WHAT TO DO -
Once you have counted the lines below that contain "channels", give that number and nothing else.
START MATERIAL SHOWN
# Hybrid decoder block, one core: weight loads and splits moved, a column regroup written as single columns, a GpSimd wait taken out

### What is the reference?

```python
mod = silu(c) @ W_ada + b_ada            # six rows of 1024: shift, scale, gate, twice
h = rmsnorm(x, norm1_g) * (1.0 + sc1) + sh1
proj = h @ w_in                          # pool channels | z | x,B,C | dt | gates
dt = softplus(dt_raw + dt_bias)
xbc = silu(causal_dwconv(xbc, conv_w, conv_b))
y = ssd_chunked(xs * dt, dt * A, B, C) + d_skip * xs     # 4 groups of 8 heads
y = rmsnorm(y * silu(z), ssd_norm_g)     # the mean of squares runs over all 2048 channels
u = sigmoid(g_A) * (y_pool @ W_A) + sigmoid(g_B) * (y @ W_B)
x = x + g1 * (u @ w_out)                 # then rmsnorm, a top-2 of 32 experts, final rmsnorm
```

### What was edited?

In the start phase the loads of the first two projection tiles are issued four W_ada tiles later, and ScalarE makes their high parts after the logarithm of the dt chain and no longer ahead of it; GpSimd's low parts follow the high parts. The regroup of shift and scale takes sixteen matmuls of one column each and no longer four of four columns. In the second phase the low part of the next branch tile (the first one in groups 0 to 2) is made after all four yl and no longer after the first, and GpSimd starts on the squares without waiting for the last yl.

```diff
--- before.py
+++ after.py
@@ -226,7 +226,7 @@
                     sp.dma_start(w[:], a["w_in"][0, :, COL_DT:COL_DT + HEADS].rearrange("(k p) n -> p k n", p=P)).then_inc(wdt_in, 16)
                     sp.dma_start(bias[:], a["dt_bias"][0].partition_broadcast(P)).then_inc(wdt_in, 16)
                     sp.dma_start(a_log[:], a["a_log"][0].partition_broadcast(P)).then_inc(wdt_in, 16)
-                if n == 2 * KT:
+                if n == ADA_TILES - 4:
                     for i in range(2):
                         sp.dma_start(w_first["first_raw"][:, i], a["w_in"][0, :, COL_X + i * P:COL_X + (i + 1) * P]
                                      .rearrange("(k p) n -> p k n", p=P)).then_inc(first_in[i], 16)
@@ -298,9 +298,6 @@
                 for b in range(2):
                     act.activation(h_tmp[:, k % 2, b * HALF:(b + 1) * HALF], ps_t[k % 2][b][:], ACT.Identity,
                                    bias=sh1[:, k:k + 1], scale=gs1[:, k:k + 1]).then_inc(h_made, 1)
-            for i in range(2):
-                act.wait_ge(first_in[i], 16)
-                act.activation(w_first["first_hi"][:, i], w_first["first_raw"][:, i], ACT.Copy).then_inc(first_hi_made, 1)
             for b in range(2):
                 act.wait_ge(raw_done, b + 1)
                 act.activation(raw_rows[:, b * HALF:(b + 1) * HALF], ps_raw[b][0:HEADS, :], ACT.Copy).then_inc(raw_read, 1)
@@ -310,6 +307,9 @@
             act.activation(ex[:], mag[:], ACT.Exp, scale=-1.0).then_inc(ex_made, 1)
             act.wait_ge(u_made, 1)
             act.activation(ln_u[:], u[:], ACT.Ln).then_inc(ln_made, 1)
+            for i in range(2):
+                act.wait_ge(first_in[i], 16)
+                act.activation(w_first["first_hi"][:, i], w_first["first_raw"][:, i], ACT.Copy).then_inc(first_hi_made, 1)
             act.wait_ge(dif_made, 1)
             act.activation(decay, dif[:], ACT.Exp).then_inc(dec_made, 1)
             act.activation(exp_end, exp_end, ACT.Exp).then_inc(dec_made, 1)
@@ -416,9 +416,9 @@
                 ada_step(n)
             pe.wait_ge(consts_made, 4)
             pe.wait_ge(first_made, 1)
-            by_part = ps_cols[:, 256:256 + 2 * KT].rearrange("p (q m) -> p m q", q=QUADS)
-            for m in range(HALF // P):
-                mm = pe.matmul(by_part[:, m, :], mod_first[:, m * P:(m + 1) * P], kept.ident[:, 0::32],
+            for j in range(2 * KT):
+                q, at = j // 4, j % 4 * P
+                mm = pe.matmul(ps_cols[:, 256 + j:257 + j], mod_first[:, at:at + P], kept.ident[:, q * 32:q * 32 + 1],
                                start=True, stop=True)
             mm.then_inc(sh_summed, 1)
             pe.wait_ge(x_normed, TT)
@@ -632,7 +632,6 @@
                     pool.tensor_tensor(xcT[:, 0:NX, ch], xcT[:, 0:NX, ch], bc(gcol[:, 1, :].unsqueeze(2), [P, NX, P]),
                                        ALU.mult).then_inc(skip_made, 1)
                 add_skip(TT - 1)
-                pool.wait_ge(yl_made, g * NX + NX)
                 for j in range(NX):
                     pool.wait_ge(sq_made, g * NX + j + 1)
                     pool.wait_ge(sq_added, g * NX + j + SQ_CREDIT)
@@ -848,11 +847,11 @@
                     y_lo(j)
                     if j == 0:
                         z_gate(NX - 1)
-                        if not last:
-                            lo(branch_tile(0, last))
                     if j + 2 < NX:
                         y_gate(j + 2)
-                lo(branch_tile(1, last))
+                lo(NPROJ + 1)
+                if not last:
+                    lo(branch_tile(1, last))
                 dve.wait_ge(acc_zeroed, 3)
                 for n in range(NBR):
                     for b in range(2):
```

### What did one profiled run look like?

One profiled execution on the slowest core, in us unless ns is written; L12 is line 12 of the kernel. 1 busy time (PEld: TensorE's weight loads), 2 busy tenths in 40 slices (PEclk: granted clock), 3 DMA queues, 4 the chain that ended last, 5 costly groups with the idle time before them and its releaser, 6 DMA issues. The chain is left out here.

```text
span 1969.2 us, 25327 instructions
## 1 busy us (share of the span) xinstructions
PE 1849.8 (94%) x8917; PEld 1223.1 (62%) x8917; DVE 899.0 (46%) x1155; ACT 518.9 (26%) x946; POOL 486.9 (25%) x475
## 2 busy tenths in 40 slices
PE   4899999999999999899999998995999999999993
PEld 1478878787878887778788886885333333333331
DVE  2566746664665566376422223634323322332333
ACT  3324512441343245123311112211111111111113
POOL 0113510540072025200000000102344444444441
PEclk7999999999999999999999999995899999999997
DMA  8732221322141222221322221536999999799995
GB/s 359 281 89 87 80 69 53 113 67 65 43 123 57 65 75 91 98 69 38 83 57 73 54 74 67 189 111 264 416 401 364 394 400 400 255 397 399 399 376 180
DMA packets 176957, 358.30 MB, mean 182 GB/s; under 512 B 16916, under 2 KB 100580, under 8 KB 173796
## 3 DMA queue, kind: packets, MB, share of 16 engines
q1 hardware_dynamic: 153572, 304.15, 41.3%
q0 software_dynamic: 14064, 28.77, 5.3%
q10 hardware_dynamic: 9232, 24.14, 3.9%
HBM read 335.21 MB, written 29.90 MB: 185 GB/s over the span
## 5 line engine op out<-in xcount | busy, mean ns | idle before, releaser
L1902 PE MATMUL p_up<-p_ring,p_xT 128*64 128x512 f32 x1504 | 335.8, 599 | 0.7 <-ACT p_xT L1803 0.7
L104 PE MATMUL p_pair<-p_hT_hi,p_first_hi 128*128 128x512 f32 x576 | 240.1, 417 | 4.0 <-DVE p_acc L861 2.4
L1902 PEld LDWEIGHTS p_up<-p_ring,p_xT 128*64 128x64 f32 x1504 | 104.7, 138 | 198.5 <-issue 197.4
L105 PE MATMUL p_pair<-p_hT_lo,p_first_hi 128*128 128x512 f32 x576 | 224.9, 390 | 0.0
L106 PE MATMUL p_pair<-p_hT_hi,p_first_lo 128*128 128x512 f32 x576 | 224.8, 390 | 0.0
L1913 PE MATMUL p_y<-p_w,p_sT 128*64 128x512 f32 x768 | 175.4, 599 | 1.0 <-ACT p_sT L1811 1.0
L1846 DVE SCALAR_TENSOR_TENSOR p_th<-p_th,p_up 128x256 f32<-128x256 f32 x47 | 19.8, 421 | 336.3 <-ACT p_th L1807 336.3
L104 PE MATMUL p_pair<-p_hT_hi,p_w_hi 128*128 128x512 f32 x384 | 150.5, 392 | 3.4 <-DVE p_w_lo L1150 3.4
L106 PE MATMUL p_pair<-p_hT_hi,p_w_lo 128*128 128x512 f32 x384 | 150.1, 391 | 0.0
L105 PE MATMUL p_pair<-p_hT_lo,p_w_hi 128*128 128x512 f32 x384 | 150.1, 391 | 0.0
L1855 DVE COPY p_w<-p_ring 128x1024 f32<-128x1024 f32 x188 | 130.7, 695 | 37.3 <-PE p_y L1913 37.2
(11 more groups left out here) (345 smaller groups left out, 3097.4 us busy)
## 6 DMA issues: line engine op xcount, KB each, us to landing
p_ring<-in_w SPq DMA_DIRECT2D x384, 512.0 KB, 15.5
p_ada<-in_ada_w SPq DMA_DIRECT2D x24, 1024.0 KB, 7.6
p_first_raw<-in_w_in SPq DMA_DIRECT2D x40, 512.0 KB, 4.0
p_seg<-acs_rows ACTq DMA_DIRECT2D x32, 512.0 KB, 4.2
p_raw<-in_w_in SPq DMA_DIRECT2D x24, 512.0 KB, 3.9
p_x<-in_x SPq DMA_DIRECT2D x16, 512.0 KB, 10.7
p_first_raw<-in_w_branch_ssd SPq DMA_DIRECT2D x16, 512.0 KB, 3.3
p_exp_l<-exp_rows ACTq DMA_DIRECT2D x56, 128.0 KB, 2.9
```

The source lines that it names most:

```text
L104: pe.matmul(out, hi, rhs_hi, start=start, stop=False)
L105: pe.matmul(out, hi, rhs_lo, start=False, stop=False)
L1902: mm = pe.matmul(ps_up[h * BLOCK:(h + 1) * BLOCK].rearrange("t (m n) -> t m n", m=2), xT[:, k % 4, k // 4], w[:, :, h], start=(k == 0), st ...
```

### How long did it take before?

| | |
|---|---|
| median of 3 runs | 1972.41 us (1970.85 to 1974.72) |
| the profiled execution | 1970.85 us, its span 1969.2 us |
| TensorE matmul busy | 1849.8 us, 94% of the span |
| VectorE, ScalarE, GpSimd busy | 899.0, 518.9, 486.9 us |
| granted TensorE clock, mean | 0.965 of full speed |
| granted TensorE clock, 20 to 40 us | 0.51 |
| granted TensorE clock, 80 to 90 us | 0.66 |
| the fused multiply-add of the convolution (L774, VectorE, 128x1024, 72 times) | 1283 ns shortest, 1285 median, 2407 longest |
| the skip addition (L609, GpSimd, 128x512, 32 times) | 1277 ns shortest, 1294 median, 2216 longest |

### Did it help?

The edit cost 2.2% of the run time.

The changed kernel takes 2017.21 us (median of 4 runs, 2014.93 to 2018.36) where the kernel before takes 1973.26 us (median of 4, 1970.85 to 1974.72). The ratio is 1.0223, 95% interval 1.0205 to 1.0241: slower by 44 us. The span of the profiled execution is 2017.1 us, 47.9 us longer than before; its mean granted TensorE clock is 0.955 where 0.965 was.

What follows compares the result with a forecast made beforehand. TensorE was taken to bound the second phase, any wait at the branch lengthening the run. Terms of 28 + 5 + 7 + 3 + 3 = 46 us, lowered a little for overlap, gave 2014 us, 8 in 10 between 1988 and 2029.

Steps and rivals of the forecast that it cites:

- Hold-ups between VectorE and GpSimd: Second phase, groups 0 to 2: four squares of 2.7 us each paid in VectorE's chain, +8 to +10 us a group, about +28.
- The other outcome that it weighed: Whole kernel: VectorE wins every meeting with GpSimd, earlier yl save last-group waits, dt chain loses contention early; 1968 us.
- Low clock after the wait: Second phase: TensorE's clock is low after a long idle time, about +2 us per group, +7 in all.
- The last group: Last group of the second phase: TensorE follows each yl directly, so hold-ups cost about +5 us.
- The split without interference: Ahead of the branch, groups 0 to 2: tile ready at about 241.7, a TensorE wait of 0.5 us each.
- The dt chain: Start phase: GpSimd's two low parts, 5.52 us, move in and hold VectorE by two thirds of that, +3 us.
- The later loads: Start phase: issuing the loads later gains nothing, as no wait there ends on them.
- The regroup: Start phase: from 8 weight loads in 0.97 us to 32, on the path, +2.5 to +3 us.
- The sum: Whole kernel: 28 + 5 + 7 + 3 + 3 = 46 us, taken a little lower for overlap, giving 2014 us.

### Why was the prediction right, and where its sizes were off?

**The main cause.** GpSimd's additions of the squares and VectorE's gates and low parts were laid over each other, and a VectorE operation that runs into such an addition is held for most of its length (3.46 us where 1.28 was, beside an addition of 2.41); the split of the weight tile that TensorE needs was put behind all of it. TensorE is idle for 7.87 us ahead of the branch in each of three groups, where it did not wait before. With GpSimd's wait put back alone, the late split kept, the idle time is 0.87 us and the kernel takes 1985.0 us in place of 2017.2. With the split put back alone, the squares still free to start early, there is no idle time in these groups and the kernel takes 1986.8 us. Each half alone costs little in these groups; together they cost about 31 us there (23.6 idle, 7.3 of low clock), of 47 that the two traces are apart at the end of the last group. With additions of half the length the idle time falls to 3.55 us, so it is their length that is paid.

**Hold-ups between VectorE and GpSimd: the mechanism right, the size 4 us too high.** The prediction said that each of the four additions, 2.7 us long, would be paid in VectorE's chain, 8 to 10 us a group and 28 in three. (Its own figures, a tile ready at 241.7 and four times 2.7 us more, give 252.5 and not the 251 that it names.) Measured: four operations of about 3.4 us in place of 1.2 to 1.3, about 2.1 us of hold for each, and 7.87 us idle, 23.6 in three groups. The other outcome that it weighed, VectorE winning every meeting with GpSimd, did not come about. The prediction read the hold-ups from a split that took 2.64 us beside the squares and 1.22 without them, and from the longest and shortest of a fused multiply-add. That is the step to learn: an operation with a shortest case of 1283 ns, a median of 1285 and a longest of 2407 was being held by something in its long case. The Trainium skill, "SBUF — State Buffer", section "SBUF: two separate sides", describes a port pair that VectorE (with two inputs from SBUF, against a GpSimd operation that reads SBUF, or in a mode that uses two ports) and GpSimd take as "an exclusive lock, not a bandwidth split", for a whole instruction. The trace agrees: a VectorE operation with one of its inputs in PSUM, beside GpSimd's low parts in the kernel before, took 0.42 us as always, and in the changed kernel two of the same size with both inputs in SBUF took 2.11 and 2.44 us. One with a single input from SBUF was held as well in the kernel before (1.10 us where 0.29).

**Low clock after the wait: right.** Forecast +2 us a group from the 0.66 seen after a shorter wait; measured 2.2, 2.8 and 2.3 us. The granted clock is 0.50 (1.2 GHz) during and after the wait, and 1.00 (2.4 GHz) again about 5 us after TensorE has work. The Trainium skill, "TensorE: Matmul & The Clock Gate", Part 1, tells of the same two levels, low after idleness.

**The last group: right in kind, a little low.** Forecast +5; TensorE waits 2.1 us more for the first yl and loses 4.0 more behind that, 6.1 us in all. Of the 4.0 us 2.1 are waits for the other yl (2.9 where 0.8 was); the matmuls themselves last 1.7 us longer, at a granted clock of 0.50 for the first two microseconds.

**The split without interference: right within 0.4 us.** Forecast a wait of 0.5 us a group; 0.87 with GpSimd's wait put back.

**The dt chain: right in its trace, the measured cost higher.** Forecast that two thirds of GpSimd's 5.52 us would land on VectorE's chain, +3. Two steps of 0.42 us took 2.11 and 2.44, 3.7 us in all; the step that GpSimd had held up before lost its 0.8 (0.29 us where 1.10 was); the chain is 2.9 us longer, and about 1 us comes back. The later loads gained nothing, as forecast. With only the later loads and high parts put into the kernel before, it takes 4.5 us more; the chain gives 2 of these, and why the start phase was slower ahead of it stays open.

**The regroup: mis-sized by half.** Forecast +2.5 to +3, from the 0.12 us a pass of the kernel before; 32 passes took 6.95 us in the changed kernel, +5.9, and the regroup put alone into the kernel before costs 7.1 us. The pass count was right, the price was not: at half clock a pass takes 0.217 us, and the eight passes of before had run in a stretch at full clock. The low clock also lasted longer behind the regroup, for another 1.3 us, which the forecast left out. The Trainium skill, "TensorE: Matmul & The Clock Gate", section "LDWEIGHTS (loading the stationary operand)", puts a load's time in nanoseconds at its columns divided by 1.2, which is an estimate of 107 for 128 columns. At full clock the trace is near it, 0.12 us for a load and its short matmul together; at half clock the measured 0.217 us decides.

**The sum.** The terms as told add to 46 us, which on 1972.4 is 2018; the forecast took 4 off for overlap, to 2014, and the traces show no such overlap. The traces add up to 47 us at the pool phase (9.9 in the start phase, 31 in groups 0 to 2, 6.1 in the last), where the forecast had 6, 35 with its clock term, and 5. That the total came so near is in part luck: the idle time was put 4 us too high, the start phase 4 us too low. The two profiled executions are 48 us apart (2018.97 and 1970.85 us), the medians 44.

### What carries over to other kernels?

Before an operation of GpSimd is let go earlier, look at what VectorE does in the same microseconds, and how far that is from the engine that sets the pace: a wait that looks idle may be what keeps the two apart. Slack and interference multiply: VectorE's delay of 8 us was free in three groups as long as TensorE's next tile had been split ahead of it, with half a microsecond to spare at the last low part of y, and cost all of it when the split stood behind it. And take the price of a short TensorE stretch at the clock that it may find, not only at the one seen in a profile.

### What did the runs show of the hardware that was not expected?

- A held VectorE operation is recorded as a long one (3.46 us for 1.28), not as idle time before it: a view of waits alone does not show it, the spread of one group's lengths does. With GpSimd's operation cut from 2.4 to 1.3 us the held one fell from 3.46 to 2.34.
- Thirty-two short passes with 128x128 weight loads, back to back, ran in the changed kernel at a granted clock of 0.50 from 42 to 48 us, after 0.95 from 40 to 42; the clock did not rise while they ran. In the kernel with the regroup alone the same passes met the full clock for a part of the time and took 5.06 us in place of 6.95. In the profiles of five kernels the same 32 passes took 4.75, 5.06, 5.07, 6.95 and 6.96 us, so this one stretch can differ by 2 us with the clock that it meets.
END MATERIAL SHOWN
REPLY TO THE EXERCISE -
2